╔══

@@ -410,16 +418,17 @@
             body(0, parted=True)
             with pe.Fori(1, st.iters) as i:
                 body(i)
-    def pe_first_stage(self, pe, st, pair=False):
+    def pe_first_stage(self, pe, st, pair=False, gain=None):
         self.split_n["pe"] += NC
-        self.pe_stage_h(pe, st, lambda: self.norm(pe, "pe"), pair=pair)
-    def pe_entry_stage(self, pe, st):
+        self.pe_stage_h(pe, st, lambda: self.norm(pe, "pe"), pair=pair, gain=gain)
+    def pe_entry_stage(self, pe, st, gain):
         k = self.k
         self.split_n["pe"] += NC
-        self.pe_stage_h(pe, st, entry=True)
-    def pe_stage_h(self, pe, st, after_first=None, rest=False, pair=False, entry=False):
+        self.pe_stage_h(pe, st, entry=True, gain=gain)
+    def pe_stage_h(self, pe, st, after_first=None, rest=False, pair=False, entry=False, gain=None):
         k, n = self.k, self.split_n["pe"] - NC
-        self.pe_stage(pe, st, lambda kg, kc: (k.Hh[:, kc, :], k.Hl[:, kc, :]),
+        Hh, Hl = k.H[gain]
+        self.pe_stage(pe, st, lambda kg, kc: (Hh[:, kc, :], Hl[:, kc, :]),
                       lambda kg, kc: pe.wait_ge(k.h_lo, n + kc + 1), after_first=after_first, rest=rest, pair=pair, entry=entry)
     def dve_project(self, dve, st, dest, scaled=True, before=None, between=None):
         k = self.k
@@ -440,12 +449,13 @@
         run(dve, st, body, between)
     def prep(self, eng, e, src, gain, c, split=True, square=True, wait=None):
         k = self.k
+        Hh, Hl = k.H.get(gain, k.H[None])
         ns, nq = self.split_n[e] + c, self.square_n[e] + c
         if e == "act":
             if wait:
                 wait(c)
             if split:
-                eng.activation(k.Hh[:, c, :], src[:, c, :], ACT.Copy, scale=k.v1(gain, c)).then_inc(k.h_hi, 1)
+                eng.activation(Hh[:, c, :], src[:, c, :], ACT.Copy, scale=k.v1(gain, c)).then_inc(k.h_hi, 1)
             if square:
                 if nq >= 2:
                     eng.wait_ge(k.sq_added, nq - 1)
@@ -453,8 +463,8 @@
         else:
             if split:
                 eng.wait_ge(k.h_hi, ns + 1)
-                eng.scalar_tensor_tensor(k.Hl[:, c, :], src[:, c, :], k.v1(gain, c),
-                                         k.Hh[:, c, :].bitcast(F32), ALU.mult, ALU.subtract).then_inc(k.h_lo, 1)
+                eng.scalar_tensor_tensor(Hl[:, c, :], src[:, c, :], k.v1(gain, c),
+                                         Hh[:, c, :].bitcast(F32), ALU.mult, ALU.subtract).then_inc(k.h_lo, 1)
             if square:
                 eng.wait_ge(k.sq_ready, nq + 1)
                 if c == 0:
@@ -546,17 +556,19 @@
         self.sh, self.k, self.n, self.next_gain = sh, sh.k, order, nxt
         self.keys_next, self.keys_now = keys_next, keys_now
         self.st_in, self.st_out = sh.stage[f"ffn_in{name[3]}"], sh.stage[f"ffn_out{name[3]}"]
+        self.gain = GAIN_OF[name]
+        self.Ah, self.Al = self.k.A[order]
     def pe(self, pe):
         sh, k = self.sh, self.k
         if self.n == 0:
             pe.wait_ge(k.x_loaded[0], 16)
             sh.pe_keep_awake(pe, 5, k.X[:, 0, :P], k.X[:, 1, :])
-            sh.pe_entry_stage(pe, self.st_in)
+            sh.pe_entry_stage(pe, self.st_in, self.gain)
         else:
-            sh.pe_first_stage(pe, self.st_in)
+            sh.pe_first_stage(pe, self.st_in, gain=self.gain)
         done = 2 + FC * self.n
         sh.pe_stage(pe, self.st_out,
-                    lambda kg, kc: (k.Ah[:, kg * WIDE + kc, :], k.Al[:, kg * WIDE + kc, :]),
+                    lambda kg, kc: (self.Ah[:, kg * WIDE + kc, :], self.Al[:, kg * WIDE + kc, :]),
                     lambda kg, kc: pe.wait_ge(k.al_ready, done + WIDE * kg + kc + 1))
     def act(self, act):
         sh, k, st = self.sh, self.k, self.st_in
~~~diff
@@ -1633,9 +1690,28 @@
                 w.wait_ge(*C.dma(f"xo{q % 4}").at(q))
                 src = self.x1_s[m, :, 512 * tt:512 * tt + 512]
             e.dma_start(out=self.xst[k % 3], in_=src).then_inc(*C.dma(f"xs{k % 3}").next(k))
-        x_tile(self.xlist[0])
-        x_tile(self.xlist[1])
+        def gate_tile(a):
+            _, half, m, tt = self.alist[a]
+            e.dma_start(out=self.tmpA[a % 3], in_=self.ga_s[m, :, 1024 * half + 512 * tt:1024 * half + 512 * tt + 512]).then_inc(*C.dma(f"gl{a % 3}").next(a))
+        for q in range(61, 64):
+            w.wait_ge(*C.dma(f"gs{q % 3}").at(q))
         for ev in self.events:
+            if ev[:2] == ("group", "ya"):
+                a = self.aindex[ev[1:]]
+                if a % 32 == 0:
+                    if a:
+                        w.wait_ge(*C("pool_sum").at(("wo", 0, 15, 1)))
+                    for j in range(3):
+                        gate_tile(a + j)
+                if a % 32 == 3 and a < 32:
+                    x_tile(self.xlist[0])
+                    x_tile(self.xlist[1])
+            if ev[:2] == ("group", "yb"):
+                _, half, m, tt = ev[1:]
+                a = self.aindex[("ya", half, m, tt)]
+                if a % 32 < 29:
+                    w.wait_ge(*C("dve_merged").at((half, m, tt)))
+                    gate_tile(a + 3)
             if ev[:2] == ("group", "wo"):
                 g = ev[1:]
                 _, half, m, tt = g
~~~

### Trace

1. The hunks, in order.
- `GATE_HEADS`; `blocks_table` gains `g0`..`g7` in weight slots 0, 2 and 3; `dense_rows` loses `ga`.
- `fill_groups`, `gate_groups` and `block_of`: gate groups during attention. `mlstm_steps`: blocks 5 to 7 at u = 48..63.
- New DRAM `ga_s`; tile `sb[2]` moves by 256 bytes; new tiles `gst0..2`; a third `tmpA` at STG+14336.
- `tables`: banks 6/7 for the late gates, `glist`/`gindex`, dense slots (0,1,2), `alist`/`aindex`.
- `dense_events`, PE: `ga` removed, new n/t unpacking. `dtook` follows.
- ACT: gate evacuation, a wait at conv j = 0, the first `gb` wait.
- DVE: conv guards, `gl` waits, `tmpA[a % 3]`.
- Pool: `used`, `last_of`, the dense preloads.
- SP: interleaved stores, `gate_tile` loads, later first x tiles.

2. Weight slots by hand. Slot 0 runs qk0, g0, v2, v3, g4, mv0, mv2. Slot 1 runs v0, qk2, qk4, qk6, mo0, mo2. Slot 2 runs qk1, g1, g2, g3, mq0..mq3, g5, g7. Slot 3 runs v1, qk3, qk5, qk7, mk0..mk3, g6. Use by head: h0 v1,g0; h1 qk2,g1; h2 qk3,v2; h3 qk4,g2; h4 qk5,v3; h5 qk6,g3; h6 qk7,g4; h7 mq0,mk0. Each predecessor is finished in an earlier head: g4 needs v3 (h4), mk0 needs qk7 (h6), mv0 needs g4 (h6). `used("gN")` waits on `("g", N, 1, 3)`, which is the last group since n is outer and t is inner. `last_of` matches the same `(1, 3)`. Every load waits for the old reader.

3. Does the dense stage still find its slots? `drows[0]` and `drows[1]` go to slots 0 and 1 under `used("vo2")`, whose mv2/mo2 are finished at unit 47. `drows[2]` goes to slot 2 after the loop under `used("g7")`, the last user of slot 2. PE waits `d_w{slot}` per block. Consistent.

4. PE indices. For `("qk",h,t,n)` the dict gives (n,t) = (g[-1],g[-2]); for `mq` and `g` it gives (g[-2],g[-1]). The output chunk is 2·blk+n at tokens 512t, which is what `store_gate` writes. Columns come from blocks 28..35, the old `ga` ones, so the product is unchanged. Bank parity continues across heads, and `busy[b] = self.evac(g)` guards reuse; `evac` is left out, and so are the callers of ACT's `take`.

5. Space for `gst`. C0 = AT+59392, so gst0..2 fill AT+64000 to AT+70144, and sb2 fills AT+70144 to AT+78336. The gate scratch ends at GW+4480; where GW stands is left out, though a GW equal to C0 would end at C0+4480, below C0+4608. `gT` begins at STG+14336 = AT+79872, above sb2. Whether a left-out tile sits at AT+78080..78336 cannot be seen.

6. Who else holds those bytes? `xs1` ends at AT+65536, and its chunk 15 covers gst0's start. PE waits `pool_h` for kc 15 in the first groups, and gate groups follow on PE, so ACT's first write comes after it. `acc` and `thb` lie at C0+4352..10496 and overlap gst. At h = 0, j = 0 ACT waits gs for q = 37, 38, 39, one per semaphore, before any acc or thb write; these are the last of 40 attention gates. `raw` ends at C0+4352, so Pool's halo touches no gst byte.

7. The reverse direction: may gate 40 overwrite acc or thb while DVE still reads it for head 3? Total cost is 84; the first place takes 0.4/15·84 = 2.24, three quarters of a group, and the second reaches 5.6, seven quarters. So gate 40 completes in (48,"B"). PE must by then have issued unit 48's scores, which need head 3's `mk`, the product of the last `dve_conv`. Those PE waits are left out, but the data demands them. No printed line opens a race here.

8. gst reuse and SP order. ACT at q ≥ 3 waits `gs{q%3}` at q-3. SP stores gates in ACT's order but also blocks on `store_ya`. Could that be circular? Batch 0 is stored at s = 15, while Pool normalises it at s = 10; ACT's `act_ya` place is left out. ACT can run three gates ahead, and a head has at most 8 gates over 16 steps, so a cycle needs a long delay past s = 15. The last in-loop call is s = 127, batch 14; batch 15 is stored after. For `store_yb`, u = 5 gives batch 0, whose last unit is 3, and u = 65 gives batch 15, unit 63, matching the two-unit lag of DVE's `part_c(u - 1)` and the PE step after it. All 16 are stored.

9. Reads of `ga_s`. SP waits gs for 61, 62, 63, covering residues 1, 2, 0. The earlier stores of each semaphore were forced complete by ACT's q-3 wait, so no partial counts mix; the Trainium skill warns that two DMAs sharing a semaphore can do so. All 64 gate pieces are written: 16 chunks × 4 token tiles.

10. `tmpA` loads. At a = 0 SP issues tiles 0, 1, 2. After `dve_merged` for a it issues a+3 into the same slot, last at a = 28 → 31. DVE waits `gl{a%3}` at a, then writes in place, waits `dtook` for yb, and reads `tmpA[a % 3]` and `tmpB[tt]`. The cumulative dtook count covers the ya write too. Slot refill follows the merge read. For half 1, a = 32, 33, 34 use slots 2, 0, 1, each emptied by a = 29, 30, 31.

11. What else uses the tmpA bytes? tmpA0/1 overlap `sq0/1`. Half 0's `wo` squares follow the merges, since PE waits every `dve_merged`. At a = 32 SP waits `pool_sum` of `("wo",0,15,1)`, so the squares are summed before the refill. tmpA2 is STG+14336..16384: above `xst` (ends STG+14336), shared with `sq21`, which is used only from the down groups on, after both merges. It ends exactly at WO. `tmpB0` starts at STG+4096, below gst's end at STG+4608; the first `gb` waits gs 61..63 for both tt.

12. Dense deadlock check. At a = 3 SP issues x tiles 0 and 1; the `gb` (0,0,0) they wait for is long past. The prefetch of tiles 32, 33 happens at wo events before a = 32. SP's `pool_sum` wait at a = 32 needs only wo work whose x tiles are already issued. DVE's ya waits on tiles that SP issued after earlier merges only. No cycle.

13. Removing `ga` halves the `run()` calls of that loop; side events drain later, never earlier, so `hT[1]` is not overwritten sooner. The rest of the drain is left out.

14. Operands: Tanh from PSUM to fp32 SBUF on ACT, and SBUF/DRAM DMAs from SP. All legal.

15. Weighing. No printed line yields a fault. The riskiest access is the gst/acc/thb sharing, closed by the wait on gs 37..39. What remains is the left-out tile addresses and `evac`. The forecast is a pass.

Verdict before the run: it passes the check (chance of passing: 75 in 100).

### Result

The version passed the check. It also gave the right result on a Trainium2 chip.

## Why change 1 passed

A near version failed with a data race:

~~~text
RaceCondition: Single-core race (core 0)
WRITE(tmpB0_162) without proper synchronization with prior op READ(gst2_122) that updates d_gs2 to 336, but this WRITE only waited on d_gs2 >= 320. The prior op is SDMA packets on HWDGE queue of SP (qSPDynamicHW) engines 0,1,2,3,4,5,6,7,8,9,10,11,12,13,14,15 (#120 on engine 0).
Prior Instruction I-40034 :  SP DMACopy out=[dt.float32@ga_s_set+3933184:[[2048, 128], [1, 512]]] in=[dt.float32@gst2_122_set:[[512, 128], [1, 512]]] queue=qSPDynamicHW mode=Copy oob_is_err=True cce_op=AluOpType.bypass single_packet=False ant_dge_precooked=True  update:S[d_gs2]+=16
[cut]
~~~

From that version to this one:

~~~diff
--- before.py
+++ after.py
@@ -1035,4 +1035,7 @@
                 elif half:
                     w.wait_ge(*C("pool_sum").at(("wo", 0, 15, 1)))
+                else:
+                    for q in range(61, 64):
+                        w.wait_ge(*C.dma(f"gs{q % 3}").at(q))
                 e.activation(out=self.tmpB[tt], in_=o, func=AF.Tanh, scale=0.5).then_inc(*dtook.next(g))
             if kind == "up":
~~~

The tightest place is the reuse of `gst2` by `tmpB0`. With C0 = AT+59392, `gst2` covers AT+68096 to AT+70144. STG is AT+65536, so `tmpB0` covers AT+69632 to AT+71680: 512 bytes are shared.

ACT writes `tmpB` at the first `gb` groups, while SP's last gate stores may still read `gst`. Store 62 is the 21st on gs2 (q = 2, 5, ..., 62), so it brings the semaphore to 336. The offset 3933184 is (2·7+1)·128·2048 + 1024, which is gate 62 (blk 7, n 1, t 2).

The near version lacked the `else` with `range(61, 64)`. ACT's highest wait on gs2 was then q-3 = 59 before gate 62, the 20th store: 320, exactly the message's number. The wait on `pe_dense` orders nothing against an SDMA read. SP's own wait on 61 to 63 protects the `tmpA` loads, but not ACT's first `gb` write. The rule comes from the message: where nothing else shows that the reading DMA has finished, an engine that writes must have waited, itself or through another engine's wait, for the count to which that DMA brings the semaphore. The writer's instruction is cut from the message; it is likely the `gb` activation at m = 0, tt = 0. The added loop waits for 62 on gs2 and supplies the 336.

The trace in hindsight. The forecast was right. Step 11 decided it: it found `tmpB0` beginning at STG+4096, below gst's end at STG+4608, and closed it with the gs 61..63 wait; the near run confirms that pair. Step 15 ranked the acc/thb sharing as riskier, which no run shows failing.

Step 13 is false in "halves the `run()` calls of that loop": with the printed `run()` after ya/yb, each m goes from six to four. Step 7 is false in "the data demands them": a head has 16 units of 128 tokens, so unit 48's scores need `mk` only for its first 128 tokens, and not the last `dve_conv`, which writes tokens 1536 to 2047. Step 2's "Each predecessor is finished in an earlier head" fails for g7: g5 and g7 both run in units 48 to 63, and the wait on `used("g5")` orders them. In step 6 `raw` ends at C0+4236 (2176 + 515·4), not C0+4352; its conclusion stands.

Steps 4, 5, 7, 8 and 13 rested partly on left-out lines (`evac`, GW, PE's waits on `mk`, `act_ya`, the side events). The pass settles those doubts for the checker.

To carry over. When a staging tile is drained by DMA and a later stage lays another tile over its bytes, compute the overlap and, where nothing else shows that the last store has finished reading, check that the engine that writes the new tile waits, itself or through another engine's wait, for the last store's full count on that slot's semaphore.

╚══

Would you quote everything above from the line containing "2. Weight slots" down to the line containing "5. Space for"? Include both of those lines and nothing else.

> _Solved problem_
2. Weight slots by hand. Slot 0 runs qk0, g0, v2, v3, g4, mv0, mv2. Slot 1 runs v0, qk2, qk4, qk6, mo0, mo2. Slot 2 runs qk1, g1, g2, g3, mq0..mq3, g5, g7. Slot 3 runs v1, qk3, qk5, qk7, mk0..mk3, g6. Use by head: h0 v1,g0; h1 qk2,g1; h2 qk3,v2; h3 qk4,g2; h4 qk5,v3; h5 qk6,g3; h6 qk7,g4; h7 mq0,mk0. Each predecessor is finished in an earlier head: g4 needs v3 (h4), mk0 needs qk7 (h6), mv0 needs g4 (h6). `used("gN")` waits on `("g", N, 1, 3)`, which is the last group since n is outer and t is inner. `last_of` matches the same `(1, 3)`. Every load waits for the old reader.

3. Does the dense stage still find its slots? `drows[0]` and `drows[1]` go to slots 0 and 1 under `used("vo2")`, whose mv2/mo2 are finished at unit 47. `drows[2]` goes to slot 2 after the loop under `used("g7")`, the last user of slot 2. PE waits `d_w{slot}` per block. Consistent.

4. PE indices. For `("qk",h,t,n)` the dict gives (n,t) = (g[-1],g[-2]); for `mq` and `g` it gives (g[-2],g[-1]). The output chunk is 2·blk+n at tokens 512t, which is what `store_gate` writes. Columns come from blocks 28..35, the old `ga` ones, so the product is unchanged. Bank parity continues across heads, and `busy[b] = self.evac(g)` guards reuse; `evac` is left out, and so are the callers of ACT's `take`.

5. Space for `gst`. C0 = AT+59392, so gst0..2 fill AT+64000 to AT+70144, and sb2 fills AT+70144 to AT+78336. The gate scratch ends at GW+4480; where GW stands is left out, though a GW equal to C0 would end at C0+4480, below C0+4608. `gT` begins at STG+14336 = AT+79872, above sb2. Whether a left-out tile sits at AT+78080..78336 cannot be seen.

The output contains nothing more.